*EXERCISE INSTRUCTIONS*.
After locating "0:129], start=True, stop=True)" in the listing below, copy that line and each one after it exactly, ending with the line that has "V.tensor_tensor(xt[:, t, ns], xt[:, t, ns], y, OP.add)".

....

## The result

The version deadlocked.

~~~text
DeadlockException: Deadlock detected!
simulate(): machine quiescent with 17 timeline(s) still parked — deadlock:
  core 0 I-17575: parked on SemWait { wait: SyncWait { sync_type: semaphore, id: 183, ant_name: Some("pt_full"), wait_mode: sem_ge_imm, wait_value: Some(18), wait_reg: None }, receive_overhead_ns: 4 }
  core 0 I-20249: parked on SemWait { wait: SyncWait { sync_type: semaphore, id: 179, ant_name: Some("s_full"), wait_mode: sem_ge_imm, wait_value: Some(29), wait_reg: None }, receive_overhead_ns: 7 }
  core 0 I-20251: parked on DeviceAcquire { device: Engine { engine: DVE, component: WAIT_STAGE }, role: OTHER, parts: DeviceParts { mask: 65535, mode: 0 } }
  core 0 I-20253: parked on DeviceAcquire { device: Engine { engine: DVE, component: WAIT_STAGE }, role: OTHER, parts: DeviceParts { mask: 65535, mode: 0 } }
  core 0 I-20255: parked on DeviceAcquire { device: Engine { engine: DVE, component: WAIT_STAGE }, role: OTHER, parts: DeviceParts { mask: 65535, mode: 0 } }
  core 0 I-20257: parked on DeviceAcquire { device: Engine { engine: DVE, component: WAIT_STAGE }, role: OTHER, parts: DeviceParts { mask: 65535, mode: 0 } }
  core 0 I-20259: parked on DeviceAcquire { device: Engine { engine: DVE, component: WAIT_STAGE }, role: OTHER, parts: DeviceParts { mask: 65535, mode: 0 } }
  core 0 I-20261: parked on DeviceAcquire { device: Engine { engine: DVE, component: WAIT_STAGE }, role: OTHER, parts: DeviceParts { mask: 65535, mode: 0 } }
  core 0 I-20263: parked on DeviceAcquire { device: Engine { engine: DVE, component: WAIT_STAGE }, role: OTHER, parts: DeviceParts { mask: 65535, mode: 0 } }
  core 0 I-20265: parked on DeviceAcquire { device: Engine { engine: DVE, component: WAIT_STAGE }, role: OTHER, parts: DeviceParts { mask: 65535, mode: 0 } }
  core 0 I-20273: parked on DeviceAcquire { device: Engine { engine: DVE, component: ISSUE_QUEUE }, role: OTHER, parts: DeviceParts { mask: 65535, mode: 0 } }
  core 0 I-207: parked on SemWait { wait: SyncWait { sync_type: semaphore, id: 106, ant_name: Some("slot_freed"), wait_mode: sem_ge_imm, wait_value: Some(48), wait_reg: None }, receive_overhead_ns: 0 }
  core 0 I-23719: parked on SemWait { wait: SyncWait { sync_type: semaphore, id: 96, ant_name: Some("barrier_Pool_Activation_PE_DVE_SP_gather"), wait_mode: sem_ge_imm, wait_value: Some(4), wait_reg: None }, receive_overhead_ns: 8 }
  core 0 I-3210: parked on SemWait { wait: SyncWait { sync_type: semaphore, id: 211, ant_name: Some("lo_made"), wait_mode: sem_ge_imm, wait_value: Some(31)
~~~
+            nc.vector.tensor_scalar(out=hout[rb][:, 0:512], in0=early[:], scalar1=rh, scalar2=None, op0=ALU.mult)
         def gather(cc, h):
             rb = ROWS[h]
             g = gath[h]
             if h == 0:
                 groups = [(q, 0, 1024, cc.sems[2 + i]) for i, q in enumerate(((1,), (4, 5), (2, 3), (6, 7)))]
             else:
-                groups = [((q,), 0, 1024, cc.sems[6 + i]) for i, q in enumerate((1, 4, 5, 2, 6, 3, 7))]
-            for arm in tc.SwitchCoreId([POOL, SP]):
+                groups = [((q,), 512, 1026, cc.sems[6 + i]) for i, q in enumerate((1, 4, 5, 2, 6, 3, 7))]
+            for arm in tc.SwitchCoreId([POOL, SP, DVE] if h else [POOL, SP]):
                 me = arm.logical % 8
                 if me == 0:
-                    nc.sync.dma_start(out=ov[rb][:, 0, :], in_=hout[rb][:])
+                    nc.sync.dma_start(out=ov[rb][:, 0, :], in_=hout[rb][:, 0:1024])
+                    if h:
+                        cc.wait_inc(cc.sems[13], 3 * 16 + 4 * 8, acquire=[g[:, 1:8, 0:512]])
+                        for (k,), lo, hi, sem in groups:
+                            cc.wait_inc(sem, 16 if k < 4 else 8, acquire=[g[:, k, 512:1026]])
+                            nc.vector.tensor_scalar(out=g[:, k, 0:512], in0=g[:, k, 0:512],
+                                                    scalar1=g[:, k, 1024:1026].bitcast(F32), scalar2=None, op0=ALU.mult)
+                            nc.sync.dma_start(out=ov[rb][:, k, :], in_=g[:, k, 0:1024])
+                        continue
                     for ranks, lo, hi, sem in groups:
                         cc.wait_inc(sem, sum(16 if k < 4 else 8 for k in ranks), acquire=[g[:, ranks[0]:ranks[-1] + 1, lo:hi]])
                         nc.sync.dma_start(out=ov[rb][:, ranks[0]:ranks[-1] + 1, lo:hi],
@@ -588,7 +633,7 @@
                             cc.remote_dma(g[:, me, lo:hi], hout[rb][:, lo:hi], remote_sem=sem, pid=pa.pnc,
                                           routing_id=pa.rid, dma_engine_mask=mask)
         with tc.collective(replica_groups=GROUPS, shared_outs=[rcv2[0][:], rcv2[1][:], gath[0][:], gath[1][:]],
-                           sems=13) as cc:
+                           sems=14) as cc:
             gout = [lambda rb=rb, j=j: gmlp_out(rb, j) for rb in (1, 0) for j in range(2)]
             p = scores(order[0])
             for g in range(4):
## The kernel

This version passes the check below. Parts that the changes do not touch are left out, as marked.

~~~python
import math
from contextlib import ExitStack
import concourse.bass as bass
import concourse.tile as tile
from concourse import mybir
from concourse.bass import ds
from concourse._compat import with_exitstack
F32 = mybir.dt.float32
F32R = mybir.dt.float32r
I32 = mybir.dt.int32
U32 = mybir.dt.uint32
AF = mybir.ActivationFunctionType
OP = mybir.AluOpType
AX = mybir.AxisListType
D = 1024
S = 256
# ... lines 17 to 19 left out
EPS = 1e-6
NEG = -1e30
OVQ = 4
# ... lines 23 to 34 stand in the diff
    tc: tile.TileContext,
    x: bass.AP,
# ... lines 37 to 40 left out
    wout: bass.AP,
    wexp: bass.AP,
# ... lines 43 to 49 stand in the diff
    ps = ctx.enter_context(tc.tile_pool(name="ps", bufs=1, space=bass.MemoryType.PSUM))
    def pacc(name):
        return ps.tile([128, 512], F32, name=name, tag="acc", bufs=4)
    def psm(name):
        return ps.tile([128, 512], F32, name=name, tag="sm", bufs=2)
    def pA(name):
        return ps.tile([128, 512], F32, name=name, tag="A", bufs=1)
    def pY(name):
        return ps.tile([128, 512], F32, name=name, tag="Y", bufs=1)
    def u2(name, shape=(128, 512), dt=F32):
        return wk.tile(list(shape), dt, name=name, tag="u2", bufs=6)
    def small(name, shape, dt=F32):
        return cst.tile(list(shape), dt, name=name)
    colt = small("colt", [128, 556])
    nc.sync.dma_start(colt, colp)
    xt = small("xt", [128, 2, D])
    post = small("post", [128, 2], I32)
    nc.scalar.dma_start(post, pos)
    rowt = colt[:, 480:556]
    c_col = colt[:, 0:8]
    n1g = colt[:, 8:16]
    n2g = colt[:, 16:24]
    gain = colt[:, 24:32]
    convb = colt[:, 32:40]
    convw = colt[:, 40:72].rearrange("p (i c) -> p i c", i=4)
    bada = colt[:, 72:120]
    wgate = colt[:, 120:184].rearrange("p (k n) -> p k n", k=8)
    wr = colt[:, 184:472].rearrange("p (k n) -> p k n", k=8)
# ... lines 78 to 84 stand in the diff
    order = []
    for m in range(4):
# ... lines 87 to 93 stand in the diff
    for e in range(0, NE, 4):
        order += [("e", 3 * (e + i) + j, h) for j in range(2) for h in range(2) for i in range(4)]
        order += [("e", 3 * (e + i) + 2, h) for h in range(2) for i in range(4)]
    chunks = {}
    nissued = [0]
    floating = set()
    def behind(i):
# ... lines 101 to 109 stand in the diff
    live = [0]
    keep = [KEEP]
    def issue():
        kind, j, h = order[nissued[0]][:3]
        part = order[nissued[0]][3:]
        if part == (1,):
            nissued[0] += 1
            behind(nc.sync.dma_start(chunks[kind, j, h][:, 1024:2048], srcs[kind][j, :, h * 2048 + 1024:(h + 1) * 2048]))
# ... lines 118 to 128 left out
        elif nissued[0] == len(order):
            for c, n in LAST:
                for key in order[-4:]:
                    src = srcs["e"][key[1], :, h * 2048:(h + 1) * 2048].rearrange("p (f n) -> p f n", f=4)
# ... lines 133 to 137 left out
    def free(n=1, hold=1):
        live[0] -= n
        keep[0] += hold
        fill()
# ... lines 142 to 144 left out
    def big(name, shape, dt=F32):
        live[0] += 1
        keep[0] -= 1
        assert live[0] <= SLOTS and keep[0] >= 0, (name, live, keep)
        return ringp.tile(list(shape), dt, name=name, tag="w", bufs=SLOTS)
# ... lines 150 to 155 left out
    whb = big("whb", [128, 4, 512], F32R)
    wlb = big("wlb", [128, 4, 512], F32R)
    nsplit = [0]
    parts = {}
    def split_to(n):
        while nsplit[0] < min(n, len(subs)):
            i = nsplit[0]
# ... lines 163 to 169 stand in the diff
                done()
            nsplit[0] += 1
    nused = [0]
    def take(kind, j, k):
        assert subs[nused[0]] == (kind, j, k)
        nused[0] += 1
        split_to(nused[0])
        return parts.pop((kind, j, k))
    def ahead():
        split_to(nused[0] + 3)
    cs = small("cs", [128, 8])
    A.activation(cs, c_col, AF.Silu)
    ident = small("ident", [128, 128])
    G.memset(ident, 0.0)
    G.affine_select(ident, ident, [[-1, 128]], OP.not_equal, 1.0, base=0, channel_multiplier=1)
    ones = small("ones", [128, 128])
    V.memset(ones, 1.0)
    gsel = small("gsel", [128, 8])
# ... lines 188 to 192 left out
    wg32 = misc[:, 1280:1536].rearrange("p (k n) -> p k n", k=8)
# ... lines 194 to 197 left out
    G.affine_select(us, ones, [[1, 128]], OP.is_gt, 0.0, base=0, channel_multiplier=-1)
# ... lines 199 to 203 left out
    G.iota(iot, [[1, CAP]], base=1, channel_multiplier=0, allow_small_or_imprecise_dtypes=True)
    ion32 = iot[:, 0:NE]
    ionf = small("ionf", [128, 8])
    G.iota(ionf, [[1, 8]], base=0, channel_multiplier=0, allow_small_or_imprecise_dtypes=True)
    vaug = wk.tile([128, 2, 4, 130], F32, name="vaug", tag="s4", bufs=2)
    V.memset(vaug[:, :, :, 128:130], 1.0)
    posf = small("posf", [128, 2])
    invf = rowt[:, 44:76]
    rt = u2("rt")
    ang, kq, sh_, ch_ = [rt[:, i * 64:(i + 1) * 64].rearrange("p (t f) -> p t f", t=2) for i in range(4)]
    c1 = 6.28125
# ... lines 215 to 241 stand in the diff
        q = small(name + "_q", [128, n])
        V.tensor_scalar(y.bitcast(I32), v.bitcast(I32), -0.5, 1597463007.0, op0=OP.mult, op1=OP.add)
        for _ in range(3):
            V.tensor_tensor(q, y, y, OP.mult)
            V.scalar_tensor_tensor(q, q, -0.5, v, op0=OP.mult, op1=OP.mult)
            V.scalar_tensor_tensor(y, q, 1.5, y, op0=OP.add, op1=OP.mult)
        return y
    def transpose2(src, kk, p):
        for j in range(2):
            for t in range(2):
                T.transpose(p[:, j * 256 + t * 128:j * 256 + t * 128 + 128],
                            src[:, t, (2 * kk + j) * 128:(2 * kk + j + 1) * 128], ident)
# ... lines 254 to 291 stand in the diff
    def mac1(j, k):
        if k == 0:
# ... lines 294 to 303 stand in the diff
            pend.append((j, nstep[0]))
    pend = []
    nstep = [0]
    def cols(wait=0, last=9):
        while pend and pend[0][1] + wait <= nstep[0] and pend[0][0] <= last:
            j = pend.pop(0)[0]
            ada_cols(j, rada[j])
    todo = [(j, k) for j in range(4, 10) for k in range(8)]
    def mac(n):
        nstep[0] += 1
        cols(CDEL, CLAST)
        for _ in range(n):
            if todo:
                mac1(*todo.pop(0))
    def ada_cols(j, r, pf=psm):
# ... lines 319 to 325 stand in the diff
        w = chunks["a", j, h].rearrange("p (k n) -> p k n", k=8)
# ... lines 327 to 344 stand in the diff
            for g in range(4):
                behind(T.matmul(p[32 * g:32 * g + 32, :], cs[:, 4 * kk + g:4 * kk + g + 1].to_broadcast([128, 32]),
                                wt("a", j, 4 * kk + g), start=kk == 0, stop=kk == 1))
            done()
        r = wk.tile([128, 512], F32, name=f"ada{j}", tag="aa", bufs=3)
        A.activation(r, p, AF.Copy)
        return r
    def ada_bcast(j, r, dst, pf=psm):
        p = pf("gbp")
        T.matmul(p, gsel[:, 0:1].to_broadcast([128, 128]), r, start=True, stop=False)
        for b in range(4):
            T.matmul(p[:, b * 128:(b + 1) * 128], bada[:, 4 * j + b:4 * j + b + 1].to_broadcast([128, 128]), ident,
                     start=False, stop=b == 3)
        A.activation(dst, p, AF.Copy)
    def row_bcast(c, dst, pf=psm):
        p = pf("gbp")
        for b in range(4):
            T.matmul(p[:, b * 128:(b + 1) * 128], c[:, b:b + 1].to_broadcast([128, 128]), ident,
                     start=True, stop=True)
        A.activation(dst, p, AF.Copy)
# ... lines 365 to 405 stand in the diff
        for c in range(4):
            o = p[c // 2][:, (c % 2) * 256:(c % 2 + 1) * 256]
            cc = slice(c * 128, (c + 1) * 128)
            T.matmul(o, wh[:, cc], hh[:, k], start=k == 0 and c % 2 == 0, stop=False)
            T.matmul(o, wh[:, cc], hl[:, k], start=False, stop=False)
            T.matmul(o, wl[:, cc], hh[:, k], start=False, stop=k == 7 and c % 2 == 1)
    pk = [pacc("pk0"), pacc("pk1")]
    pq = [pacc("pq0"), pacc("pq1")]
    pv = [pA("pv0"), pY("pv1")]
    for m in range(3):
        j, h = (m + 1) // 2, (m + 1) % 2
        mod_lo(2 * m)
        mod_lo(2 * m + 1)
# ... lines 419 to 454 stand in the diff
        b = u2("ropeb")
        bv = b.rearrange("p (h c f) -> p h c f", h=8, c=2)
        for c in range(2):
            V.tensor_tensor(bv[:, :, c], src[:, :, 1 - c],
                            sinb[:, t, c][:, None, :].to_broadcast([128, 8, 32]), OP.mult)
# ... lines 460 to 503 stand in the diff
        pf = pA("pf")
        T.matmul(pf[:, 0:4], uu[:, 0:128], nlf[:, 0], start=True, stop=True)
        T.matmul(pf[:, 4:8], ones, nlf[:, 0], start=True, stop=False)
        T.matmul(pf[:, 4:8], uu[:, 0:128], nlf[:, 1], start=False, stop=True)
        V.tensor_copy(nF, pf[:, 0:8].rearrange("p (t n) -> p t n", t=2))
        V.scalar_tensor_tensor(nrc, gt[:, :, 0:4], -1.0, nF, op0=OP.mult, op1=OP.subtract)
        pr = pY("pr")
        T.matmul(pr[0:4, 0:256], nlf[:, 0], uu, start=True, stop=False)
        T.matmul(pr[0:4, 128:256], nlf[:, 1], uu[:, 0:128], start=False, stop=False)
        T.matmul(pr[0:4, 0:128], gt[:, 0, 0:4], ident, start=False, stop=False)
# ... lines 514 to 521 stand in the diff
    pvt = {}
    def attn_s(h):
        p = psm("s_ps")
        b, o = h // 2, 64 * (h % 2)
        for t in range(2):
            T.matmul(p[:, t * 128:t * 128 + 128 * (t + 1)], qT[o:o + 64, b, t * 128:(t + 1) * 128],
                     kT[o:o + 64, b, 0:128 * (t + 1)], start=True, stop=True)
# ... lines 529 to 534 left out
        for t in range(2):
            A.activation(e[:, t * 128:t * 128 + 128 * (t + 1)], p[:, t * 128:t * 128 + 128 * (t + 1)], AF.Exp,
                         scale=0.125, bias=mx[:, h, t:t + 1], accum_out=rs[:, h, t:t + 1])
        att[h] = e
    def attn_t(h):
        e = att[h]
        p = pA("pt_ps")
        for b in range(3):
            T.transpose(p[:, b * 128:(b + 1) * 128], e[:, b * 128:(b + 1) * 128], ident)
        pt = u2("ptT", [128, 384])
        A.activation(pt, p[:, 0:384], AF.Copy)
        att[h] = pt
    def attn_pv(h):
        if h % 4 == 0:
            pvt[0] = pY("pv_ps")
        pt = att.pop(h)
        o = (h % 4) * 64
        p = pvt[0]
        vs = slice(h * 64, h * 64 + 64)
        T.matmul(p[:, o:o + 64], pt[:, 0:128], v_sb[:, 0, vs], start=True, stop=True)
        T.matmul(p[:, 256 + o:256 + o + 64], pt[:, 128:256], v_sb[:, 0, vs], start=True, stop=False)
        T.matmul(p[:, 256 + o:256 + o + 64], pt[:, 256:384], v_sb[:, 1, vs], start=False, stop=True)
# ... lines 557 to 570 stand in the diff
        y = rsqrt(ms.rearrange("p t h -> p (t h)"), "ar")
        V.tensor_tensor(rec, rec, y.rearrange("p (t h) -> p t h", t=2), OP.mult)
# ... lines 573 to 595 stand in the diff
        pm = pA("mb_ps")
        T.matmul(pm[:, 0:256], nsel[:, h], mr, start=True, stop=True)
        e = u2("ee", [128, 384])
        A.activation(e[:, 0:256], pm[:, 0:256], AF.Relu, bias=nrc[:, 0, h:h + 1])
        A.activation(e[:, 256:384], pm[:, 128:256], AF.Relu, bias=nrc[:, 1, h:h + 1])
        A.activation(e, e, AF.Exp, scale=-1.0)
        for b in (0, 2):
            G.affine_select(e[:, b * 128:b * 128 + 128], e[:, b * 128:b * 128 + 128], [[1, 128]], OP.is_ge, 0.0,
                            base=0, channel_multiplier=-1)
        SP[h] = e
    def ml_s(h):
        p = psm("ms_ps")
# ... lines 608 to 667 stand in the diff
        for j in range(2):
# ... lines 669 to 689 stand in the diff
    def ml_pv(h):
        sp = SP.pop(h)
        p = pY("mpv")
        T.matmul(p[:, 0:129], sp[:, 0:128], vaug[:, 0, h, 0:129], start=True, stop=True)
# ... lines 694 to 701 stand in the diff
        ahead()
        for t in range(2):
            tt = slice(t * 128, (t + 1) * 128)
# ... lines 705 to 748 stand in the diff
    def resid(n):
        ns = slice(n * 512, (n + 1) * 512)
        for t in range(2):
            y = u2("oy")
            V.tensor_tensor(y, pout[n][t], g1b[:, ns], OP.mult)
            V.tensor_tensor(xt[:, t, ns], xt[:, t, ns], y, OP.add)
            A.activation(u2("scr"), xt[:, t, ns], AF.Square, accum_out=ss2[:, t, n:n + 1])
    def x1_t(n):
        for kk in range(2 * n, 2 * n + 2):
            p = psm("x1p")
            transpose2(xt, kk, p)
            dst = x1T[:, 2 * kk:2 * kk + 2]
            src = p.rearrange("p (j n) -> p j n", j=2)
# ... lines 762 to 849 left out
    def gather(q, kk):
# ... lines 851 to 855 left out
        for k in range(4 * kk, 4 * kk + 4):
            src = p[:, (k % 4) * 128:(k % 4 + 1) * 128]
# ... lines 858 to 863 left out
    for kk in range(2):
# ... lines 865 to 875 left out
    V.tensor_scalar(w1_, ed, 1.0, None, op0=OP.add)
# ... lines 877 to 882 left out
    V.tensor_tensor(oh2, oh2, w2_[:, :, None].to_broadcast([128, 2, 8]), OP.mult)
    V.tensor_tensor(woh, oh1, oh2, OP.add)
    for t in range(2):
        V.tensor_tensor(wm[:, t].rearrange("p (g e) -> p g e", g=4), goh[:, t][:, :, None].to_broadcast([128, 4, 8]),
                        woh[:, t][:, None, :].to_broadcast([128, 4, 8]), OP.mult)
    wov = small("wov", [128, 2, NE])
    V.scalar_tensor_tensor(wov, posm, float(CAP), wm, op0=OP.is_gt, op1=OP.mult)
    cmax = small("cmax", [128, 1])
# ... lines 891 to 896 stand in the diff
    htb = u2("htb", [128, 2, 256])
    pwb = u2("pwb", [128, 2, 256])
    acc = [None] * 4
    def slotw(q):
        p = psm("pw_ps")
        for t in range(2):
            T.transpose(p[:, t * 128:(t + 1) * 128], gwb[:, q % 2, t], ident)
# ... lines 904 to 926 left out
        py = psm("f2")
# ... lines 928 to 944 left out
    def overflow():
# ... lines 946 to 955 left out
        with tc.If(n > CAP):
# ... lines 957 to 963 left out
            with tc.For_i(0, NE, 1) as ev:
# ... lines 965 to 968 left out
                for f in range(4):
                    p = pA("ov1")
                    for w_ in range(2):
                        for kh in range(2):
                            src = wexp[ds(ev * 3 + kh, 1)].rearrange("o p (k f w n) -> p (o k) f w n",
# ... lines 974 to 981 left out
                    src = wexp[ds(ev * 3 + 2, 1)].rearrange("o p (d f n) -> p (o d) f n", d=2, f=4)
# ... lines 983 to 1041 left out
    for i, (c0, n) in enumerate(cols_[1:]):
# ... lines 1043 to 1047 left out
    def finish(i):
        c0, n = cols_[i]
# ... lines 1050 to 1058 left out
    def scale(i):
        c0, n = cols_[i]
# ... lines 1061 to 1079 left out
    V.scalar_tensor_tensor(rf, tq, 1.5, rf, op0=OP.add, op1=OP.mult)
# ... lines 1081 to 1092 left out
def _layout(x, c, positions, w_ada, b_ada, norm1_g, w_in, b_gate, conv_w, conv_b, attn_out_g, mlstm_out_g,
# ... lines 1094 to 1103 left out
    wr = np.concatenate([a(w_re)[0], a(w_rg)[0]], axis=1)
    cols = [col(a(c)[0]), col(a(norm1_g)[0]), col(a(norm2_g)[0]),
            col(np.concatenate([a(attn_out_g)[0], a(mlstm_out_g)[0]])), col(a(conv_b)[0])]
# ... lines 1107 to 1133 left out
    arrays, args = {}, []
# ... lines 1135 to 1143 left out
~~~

....

*TASK RESULT*.
        T.matmul(p[:, 0:129], sp[:, 0:128], vaug[:, 0, h, 0:129], start=True, stop=True)
# ... lines 694 to 701 stand in the diff
        ahead()
        for t in range(2):
            tt = slice(t * 128, (t + 1) * 128)
# ... lines 705 to 748 stand in the diff
    def resid(n):
        ns = slice(n * 512, (n + 1) * 512)
        for t in range(2):
            y = u2("oy")
            V.tensor_tensor(y, pout[n][t], g1b[:, ns], OP.mult)
            V.tensor_tensor(xt[:, t, ns], xt[:, t, ns], y, OP.add)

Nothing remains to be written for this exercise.